[Items from a data source]

========

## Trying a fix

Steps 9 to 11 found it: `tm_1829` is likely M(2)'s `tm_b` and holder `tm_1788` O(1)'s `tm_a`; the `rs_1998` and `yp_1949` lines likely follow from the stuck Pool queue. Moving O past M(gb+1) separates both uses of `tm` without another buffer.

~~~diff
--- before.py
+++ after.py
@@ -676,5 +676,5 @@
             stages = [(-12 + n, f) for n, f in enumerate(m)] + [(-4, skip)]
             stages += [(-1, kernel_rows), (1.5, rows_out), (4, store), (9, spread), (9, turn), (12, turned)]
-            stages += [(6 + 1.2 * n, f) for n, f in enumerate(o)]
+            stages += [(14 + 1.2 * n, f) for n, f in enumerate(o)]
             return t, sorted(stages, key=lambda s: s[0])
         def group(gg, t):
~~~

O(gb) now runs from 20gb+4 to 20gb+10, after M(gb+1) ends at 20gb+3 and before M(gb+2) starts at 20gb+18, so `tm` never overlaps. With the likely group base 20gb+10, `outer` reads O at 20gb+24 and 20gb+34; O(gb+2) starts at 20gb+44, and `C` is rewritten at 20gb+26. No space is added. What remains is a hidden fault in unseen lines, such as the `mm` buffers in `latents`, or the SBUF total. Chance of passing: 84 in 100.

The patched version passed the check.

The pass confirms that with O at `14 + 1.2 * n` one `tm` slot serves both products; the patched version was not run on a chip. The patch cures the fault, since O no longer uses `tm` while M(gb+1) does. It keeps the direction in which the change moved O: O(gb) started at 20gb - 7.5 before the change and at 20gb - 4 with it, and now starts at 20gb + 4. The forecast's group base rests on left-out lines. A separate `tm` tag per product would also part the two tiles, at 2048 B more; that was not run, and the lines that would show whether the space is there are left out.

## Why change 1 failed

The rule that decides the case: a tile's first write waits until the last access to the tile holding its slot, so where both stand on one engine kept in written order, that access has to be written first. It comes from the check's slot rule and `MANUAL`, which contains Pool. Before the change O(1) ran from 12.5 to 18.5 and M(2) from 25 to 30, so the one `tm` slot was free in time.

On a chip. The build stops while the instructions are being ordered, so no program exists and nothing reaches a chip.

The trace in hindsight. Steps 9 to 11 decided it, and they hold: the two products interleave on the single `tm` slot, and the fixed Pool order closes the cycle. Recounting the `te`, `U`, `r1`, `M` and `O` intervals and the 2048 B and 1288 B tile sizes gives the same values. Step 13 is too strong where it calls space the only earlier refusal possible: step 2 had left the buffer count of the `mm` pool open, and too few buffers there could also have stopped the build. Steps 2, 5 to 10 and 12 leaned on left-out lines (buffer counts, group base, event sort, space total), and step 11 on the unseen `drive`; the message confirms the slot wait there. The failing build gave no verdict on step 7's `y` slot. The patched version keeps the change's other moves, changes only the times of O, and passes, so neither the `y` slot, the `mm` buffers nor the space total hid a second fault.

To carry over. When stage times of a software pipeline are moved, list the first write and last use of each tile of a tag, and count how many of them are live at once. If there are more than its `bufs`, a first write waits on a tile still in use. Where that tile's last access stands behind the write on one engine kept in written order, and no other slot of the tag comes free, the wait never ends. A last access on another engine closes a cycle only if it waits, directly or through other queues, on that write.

========

• WHAT IS EXPECTED: Each entry above should be restated exactly as supplied.

• SOLVED EXERCISE:
## Trying a fix

Steps 9 to 11 found it: `tm_1829` is likely M(2)'s `tm_b` and holder `tm_1788` O(1)'s `tm_a`; the `rs_1998` and `yp_1949` lines likely follow from the stuck Pool queue. Moving O past M(gb+1) separates both uses of `tm` without another buffer.

~~~diff
--- before.py
+++ after.py
@@ -676,5 +676,5 @@
             stages = [(-12 + n, f) for n, f in enumerate(m)] + [(-4, skip)]
             stages += [(-1, kernel_rows), (1.5, rows_out), (4, store), (9, spread), (9, turn), (12, turned)]
-            stages += [(6 + 1.2 * n, f) for n, f in enumerate(o)]
+            stages += [(14 + 1.2 * n, f) for n, f in enumerate(o)]
             return t, sorted(stages, key=lambda s: s[0])
         def group(gg, t):
~~~

O(gb) now runs from 20gb+4 to 20gb+10, after M(gb+1) ends at 20gb+3 and before M(gb+2) starts at 20gb+18, so `tm` never overlaps. With the likely group base 20gb+10, `outer` reads O at 20gb+24 and 20gb+34; O(gb+2) starts at 20gb+44, and `C` is rewritten at 20gb+26. No space is added. What remains is a hidden fault in unseen lines, such as the `mm` buffers in `latents`, or the SBUF total. Chance of passing: 84 in 100.

The patched version passed the check.

The pass confirms that with O at `14 + 1.2 * n` one `tm` slot serves both products; the patched version was not run on a chip. The patch cures the fault, since O no longer uses `tm` while M(gb+1) does. It keeps the direction in which the change moved O: O(gb) started at 20gb - 7.5 before the change and at 20gb - 4 with it, and now starts at 20gb + 4. The forecast's group base rests on left-out lines. A separate `tm` tag per product would also part the two tiles, at 2048 B more; that was not run, and the lines that would show whether the space is there are left out.

## Why change 1 failed

The rule that decides the case: a tile's first write waits until the last access to the tile holding its slot, so where both stand on one engine kept in written order, that access has to be written first. It comes from the check's slot rule and `MANUAL`, which contains Pool. Before the change O(1) ran from 12.5 to 18.5 and M(2) from 25 to 30, so the one `tm` slot was free in time.

On a chip. The build stops while the instructions are being ordered, so no program exists and nothing reaches a chip.

The trace in hindsight. Steps 9 to 11 decided it, and they hold: the two products interleave on the single `tm` slot, and the fixed Pool order closes the cycle. Recounting the `te`, `U`, `r1`, `M` and `O` intervals and the 2048 B and 1288 B tile sizes gives the same values. Step 13 is too strong where it calls space the only earlier refusal possible: step 2 had left the buffer count of the `mm` pool open, and too few buffers there could also have stopped the build. Steps 2, 5 to 10 and 12 leaned on left-out lines (buffer counts, group base, event sort, space total), and step 11 on the unseen `drive`; the message confirms the slot wait there. The failing build gave no verdict on step 7's `y` slot. The patched version keeps the change's other moves, changes only the times of O, and passes, so neither the `y` slot, the `mm` buffers nor the space total hid a second fault.

To carry over. When stage times of a software pipeline are moved, list the first write and last use of each tile of a tag, and count how many of them are live at once. If there are more than its `bufs`, a first write waits on a tile still in use. Where that tile's last access stands behind the write on one engine kept in written order, and no other slot of the tag comes free, the wait never ends. A last access on another engine closes a cycle only if it waits, directly or through other queues, on that write.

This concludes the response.